Assignment. From the data below, return the exact lines starting at the line containing "8. Same-engine hazards." and ending at the line containing "given to Pool.", both included, and nothing else.

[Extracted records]
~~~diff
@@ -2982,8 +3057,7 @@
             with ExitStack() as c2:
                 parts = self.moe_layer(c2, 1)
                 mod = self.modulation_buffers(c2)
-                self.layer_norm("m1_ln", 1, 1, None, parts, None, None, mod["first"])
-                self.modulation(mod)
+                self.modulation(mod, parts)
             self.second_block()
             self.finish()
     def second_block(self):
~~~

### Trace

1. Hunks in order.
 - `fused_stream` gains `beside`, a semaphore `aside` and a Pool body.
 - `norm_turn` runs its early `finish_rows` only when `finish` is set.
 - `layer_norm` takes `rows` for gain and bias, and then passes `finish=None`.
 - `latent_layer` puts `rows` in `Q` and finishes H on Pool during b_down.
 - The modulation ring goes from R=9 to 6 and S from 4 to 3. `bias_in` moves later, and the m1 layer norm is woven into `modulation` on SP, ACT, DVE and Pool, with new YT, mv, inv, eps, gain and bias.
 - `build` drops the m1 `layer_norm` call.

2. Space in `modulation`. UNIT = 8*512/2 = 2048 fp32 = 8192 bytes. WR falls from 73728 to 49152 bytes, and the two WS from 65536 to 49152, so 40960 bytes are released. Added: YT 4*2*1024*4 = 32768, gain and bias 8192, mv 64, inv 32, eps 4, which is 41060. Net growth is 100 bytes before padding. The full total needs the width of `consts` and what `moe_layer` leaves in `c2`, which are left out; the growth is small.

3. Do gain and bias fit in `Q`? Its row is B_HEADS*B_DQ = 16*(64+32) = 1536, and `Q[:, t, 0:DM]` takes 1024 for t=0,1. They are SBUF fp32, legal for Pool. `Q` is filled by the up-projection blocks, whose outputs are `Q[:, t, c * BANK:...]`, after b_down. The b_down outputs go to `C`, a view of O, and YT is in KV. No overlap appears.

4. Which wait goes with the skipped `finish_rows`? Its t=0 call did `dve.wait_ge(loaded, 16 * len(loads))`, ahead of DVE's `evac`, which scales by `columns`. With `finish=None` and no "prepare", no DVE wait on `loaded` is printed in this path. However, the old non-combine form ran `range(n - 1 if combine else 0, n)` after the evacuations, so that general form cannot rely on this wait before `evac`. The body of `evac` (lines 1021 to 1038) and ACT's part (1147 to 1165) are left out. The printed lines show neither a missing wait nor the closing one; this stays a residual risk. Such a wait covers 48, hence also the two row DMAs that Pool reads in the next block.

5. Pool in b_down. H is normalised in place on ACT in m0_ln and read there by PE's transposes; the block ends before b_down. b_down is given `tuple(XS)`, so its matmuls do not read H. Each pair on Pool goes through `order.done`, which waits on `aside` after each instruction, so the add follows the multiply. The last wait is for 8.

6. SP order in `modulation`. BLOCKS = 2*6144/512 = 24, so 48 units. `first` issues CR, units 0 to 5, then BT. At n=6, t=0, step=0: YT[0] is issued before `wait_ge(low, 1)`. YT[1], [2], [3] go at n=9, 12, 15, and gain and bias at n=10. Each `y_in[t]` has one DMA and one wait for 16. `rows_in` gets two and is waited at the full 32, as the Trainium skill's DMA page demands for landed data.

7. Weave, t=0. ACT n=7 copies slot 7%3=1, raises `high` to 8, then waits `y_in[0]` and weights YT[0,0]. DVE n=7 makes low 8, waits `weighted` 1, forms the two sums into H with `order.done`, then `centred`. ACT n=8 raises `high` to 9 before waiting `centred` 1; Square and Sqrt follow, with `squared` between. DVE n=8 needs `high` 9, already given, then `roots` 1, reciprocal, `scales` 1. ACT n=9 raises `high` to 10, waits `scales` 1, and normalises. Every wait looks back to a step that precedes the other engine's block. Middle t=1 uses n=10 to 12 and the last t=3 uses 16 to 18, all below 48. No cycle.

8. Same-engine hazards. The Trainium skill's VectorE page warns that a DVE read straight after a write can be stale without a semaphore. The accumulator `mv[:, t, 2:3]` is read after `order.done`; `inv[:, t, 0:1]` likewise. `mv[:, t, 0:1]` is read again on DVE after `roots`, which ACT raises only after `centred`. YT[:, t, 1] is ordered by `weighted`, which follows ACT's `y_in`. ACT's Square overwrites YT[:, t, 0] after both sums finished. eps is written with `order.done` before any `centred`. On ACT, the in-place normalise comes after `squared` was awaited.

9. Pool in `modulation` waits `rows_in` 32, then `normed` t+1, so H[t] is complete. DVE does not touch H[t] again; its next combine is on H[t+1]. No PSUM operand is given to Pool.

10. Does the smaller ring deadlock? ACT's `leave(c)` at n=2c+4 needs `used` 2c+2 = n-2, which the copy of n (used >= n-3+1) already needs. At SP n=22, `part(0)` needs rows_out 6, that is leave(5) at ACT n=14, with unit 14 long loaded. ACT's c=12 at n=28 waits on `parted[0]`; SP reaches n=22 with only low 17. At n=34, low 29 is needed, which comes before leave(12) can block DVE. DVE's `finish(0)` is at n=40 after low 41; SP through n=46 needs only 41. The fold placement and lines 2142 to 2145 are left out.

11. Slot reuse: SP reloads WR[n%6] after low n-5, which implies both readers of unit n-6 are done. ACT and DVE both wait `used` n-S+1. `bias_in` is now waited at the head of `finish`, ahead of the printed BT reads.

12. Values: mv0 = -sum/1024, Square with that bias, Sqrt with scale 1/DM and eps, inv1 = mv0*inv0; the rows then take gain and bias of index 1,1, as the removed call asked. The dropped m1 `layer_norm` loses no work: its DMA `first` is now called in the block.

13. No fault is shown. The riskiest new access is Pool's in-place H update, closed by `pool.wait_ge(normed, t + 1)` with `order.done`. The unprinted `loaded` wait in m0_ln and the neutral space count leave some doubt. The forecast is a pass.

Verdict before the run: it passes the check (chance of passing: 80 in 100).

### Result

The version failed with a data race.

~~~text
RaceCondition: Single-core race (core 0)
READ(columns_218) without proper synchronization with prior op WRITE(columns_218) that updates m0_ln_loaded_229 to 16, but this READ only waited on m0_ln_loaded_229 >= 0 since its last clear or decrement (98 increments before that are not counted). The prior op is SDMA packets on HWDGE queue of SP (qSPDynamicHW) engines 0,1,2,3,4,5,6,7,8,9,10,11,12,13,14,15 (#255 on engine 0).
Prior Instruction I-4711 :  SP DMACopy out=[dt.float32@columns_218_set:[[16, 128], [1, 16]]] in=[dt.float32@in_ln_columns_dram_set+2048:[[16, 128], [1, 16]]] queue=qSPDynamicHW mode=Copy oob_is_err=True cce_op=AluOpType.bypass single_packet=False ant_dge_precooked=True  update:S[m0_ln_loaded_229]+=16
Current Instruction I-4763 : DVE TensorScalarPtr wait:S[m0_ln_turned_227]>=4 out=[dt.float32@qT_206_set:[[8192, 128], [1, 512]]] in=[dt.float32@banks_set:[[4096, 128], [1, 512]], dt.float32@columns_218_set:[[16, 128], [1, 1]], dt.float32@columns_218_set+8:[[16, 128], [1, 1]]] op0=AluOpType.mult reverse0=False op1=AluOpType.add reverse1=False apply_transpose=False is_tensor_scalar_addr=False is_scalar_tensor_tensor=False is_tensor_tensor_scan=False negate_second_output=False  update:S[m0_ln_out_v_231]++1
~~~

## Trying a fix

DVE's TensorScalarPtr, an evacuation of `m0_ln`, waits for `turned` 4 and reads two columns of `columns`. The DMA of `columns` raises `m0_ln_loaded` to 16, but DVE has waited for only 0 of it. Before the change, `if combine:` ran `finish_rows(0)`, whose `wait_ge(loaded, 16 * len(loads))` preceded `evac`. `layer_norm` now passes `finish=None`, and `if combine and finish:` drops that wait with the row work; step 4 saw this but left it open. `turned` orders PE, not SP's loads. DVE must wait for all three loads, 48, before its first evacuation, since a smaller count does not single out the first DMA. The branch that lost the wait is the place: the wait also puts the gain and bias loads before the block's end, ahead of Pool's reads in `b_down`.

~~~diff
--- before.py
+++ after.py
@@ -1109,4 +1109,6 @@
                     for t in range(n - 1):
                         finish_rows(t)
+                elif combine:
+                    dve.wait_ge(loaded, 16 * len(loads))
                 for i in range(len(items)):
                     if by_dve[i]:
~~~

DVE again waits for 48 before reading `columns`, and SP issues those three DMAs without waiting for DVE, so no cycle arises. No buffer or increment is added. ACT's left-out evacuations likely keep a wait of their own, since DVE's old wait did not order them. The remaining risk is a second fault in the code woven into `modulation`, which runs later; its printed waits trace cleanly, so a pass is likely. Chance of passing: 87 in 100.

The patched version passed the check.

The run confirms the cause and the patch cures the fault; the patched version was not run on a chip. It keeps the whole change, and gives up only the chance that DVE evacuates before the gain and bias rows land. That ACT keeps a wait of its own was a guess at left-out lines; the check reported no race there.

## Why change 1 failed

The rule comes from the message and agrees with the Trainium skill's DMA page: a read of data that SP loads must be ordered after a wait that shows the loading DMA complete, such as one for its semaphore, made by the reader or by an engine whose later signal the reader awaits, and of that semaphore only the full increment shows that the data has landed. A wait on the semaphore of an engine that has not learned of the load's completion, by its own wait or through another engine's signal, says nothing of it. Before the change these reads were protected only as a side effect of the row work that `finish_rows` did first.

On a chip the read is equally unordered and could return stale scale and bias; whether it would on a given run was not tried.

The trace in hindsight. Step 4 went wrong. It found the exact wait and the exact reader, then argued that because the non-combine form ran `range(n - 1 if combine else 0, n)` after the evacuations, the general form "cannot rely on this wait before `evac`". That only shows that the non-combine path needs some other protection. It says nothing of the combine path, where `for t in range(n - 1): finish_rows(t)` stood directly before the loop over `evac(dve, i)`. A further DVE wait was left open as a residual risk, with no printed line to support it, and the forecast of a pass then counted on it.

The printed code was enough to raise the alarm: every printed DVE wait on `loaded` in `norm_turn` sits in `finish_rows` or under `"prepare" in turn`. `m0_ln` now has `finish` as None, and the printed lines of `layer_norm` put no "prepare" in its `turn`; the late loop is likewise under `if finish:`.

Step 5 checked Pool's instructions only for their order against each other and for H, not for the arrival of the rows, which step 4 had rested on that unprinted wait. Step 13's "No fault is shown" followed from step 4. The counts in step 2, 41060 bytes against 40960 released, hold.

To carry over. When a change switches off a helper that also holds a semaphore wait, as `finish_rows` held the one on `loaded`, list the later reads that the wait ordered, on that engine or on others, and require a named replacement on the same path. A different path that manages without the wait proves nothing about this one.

Task answer.
8. Same-engine hazards. The Trainium skill's VectorE page warns that a DVE read straight after a write can be stale without a semaphore. The accumulator `mv[:, t, 2:3]` is read after `order.done`; `inv[:, t, 0:1]` likewise. `mv[:, t, 0:1]` is read again on DVE after `roots`, which ACT raises only after `centred`. YT[:, t, 1] is ordered by `weighted`, which follows ACT's `y_in`. ACT's Square overwrites YT[:, t, 0] after both sums finished. eps is written with `order.done` before any `centred`. On ACT, the in-place normalise comes after `squared` was awaited.

9. Pool in `modulation` waits `rows_in` 32, then `normed` t+1, so H[t] is complete. DVE does not touch H[t] again; its next combine is on H[t+1]. No PSUM operand is given to Pool.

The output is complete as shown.